--- What is required ---
From the data below, tally each line that has "version" in it, then give that tally without comment.
### Information given
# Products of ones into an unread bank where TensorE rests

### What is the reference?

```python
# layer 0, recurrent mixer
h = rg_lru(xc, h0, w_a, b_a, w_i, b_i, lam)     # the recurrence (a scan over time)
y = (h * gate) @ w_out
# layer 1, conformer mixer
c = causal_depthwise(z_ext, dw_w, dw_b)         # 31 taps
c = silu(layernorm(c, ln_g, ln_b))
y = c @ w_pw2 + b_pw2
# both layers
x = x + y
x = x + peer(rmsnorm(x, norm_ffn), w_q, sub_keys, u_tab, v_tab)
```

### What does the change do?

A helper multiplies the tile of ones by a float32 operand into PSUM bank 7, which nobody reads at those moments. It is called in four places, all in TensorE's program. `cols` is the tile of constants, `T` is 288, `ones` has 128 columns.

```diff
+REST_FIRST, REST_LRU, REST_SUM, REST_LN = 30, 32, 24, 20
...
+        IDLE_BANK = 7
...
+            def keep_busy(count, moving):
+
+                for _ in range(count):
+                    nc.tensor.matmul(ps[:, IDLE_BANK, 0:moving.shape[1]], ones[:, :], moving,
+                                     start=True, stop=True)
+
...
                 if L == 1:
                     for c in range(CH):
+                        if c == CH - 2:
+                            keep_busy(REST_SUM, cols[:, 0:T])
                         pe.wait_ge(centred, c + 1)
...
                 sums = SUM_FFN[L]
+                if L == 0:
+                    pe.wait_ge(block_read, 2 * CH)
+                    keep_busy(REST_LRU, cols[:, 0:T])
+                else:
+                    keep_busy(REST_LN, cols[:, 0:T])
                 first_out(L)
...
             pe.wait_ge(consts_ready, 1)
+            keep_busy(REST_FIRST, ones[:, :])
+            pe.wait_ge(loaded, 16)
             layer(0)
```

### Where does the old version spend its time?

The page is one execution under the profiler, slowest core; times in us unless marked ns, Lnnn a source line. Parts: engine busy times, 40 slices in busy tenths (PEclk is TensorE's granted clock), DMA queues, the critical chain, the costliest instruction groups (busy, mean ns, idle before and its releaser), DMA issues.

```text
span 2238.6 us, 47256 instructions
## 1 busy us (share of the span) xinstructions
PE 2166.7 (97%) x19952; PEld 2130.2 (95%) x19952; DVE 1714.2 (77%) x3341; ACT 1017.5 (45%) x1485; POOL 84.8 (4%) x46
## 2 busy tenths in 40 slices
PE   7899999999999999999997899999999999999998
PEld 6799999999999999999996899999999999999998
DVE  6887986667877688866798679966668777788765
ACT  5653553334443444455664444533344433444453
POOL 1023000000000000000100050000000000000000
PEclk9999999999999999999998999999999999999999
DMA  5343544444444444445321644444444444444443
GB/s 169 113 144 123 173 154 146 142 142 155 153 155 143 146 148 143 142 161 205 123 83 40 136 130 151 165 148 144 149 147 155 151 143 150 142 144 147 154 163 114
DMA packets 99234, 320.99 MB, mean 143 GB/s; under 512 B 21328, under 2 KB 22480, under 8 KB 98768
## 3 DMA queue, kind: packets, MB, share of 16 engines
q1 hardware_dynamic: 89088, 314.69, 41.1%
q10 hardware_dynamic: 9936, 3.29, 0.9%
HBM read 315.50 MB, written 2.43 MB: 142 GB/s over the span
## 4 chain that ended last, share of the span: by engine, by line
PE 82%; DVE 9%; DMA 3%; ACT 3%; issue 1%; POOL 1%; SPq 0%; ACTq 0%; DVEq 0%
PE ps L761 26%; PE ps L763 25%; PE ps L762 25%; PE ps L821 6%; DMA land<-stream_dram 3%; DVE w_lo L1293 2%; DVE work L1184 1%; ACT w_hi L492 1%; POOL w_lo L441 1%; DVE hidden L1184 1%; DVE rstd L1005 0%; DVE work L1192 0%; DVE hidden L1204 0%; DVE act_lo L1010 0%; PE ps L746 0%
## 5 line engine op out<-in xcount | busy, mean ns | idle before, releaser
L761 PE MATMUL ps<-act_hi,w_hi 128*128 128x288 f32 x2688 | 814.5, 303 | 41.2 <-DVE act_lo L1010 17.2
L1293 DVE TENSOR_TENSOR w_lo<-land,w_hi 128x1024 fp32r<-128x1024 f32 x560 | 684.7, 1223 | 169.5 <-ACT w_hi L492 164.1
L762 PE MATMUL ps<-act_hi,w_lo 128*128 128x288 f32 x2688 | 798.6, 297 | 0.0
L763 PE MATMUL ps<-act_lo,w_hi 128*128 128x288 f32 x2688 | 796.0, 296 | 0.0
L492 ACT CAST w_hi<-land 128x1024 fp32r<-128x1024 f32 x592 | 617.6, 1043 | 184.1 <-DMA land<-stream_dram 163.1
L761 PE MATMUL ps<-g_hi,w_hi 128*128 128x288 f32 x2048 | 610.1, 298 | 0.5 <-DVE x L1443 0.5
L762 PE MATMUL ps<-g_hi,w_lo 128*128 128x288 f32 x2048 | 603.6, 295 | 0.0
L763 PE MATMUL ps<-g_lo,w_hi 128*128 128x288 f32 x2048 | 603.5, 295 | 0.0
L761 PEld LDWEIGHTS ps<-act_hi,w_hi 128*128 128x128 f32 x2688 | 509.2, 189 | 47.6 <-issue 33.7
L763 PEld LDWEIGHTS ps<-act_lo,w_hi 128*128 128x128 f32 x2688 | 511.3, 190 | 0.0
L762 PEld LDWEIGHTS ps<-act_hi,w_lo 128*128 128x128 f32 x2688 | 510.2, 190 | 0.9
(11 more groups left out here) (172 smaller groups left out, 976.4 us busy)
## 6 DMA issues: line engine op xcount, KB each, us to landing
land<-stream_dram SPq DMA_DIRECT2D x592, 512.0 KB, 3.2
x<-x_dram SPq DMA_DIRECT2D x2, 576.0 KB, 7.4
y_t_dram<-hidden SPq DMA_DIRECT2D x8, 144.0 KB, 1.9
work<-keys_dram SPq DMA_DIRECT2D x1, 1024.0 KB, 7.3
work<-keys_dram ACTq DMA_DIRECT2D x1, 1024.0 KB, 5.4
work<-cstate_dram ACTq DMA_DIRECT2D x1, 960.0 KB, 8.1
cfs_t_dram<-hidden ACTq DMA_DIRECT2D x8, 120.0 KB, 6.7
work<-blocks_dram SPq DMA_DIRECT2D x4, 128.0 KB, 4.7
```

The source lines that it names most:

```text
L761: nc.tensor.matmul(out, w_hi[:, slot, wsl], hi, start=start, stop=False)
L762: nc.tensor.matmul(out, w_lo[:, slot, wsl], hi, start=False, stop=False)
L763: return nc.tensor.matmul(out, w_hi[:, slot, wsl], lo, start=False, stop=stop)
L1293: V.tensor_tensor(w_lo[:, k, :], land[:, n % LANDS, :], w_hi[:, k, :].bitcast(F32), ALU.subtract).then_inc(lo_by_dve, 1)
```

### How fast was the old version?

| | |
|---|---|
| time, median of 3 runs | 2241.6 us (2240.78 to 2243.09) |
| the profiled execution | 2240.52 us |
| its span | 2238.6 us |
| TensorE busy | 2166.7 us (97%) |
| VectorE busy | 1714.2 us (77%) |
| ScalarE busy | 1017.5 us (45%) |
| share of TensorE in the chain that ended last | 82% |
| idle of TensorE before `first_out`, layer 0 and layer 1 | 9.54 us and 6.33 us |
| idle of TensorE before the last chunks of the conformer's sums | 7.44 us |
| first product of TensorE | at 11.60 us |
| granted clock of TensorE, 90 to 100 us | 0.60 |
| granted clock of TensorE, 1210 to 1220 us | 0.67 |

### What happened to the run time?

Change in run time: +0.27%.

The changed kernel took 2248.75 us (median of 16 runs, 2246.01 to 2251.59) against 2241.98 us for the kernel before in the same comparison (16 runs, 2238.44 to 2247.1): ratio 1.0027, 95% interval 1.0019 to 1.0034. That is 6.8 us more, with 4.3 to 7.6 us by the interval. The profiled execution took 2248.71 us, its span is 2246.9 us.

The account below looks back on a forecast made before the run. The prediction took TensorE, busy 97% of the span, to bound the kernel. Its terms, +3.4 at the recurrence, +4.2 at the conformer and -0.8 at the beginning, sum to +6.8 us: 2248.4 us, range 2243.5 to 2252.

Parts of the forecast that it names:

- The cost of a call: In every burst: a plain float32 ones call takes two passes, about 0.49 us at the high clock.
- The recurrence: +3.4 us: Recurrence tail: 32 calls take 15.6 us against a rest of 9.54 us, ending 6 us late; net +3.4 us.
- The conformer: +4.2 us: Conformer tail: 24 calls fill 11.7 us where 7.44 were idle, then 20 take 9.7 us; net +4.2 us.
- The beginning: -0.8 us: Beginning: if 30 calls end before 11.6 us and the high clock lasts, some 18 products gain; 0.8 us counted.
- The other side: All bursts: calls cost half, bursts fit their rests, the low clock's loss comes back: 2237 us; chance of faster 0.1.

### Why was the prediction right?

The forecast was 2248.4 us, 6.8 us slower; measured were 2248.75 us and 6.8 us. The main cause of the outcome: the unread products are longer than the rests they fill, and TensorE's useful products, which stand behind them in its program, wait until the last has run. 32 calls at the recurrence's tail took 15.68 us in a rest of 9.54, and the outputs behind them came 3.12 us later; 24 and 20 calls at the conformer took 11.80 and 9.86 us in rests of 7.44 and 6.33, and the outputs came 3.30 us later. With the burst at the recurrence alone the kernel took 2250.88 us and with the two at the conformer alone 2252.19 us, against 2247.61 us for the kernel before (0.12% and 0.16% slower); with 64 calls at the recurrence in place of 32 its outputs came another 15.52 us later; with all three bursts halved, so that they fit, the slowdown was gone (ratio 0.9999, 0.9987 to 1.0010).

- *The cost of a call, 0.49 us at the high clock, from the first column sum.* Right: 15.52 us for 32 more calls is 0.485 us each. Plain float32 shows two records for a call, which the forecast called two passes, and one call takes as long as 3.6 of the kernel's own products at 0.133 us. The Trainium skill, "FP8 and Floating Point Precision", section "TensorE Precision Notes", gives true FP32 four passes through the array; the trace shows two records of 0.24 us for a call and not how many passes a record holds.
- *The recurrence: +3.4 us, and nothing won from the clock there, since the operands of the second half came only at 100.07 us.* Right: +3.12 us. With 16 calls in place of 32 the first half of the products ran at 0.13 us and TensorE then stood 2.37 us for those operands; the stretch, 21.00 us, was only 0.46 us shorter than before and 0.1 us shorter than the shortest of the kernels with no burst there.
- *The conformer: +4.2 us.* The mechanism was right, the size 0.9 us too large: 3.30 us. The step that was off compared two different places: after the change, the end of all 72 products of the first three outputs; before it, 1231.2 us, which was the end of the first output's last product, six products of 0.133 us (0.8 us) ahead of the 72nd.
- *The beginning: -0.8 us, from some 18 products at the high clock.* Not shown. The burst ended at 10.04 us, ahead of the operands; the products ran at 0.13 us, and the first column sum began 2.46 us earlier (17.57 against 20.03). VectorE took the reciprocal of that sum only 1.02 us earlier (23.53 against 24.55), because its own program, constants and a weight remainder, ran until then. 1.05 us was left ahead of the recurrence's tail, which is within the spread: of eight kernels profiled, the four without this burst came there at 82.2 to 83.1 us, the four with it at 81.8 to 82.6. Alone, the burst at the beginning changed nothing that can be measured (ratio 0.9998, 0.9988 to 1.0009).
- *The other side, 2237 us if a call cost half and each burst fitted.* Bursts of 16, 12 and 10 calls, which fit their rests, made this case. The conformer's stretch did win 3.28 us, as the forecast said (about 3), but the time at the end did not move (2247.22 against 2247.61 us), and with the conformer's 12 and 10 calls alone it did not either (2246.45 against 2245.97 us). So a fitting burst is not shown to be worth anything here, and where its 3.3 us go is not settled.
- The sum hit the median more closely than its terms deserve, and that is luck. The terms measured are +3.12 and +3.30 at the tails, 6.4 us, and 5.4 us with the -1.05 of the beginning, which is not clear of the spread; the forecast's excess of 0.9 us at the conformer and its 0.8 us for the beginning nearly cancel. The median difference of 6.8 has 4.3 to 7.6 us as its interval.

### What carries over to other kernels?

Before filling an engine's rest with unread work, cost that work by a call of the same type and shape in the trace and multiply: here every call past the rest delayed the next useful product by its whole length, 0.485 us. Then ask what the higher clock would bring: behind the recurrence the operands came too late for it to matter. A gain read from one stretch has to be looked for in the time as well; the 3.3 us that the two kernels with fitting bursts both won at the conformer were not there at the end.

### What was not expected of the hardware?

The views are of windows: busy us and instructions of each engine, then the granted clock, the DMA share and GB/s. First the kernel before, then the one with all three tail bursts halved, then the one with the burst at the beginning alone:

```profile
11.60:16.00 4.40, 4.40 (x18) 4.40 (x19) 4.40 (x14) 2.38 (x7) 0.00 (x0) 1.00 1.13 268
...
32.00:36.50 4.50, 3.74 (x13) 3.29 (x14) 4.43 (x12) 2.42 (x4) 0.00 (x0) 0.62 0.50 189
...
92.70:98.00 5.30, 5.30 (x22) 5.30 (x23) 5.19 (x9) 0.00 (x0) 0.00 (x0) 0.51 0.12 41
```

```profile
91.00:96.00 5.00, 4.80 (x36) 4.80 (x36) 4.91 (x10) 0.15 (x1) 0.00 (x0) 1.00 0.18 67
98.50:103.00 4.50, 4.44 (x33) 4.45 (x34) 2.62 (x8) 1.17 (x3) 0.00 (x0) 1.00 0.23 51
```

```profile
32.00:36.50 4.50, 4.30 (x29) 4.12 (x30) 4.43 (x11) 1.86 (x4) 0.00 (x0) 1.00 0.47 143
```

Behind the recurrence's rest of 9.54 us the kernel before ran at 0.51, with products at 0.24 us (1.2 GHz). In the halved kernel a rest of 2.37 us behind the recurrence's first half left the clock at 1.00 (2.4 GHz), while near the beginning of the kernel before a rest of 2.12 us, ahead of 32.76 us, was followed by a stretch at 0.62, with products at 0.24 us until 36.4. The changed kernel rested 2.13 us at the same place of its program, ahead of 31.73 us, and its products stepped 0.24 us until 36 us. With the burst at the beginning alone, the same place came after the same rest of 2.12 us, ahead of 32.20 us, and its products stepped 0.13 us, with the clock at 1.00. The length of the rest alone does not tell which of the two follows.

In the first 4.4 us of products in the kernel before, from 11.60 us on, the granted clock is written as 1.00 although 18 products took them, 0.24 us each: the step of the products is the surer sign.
######
--- Task result ---
2